Task description: You are asked to filter the data below and copy every line holding "opnd".

Provided data:
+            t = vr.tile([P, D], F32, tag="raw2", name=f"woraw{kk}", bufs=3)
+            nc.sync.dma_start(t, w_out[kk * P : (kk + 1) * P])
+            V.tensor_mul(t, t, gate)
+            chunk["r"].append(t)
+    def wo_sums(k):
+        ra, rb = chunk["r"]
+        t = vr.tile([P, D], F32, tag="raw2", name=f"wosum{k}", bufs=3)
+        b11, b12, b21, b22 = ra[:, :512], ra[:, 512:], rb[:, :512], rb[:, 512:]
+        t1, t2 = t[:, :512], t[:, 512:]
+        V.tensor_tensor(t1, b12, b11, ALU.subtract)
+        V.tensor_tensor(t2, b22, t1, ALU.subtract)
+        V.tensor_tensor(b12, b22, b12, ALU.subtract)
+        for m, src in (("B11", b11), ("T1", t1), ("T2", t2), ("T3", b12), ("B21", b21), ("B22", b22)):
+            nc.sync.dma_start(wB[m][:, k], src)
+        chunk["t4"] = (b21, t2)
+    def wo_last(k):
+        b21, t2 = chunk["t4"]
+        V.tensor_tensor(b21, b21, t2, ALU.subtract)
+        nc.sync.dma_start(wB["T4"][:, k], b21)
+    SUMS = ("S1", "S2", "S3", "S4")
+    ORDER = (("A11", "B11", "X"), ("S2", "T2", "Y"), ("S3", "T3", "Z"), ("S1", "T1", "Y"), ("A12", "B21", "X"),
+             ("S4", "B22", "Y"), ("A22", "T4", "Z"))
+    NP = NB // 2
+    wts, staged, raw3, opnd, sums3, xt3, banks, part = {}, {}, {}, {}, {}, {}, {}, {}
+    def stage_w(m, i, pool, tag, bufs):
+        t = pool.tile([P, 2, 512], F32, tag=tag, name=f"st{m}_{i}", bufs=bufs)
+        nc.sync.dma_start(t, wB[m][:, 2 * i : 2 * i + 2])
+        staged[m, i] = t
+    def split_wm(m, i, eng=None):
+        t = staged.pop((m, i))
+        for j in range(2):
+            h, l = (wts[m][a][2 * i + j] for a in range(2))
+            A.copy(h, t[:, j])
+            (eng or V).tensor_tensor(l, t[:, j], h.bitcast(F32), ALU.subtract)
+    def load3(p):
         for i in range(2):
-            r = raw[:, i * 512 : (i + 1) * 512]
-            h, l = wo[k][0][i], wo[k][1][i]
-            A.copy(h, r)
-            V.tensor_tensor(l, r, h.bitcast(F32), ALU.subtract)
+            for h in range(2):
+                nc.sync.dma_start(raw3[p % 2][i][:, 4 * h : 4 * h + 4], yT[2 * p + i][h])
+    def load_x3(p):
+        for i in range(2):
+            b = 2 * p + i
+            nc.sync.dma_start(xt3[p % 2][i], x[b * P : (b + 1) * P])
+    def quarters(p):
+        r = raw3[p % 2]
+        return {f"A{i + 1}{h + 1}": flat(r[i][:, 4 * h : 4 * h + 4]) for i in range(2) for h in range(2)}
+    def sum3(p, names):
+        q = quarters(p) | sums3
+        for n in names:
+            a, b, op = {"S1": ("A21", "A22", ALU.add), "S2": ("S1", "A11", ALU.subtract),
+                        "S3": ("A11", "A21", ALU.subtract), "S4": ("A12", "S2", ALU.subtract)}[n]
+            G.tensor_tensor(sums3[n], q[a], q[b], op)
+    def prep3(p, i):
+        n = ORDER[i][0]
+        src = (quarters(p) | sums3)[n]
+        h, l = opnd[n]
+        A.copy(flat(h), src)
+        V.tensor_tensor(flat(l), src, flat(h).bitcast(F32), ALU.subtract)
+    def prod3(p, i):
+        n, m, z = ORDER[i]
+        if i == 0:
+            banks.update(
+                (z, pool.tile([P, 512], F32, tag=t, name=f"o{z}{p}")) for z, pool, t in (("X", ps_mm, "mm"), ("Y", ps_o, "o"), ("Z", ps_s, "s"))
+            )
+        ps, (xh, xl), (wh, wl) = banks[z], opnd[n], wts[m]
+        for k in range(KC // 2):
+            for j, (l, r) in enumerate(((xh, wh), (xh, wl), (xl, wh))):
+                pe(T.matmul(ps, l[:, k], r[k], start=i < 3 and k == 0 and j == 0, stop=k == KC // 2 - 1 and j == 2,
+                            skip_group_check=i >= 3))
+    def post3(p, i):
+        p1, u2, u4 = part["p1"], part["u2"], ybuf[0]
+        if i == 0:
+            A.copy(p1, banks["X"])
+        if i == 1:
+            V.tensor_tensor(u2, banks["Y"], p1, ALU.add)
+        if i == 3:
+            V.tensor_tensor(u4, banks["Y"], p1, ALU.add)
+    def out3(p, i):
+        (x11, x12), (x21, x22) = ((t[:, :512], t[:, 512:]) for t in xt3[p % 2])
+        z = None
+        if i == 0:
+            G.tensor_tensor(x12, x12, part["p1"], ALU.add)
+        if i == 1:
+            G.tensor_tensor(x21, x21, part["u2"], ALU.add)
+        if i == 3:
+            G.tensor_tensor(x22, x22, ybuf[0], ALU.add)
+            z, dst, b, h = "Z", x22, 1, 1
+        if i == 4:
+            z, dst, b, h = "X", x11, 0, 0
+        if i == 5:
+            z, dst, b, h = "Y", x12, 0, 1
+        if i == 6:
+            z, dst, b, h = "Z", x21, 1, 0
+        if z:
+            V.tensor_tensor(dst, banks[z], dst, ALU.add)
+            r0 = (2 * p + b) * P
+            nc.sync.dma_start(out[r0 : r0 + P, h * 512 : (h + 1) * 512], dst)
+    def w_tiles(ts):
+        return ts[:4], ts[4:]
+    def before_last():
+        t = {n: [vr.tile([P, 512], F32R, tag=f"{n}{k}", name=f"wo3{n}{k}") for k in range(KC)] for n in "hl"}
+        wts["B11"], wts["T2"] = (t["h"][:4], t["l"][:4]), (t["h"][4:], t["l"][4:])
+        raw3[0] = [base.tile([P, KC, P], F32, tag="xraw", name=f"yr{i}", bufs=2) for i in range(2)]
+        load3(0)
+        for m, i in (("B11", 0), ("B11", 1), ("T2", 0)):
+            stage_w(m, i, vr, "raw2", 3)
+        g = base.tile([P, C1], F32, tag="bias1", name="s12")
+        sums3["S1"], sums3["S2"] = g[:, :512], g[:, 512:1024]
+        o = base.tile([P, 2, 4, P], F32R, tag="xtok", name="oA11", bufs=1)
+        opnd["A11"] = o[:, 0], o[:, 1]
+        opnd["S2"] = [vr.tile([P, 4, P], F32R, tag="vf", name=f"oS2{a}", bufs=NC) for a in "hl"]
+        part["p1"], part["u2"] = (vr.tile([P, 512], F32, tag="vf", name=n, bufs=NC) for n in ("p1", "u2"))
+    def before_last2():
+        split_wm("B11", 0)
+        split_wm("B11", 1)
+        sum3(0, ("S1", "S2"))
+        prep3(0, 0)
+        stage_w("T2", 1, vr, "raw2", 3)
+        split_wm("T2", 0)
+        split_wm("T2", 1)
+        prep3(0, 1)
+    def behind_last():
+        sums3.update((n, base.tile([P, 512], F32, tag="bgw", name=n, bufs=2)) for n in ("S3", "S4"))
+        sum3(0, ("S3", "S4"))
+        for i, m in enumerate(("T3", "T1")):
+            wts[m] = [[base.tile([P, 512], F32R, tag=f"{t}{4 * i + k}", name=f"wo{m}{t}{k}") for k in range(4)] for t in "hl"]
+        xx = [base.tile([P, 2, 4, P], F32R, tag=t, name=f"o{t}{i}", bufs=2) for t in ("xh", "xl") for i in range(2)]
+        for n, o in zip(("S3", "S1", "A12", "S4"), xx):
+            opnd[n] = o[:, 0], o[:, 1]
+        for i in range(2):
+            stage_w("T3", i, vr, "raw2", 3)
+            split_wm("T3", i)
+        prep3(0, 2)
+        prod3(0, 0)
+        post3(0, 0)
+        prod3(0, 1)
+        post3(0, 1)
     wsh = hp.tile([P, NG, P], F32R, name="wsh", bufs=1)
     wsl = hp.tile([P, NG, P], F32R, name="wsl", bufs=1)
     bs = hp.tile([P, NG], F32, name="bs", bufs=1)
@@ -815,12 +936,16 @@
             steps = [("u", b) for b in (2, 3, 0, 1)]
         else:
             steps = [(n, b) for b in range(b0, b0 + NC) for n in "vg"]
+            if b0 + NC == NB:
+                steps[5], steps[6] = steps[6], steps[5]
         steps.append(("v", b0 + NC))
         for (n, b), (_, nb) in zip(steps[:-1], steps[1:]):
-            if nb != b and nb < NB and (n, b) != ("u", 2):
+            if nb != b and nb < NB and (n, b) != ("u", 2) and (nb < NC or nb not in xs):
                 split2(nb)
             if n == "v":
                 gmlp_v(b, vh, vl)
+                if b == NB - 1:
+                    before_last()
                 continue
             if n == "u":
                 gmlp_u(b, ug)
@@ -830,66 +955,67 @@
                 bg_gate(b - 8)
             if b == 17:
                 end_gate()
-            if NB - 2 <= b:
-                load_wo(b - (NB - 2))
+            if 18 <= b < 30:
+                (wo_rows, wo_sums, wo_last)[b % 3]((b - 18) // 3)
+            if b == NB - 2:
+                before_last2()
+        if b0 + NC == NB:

Output:
+    wts, staged, raw3, opnd, sums3, xt3, banks, part = {}, {}, {}, {}, {}, {}, {}, {}
+        h, l = opnd[n]
+        ps, (xh, xl), (wh, wl) = banks[z], opnd[n], wts[m]
+        opnd["A11"] = o[:, 0], o[:, 1]
+        opnd["S2"] = [vr.tile([P, 4, P], F32R, tag="vf", name=f"oS2{a}", bufs=NC) for a in "hl"]
+            opnd[n] = o[:, 0], o[:, 1]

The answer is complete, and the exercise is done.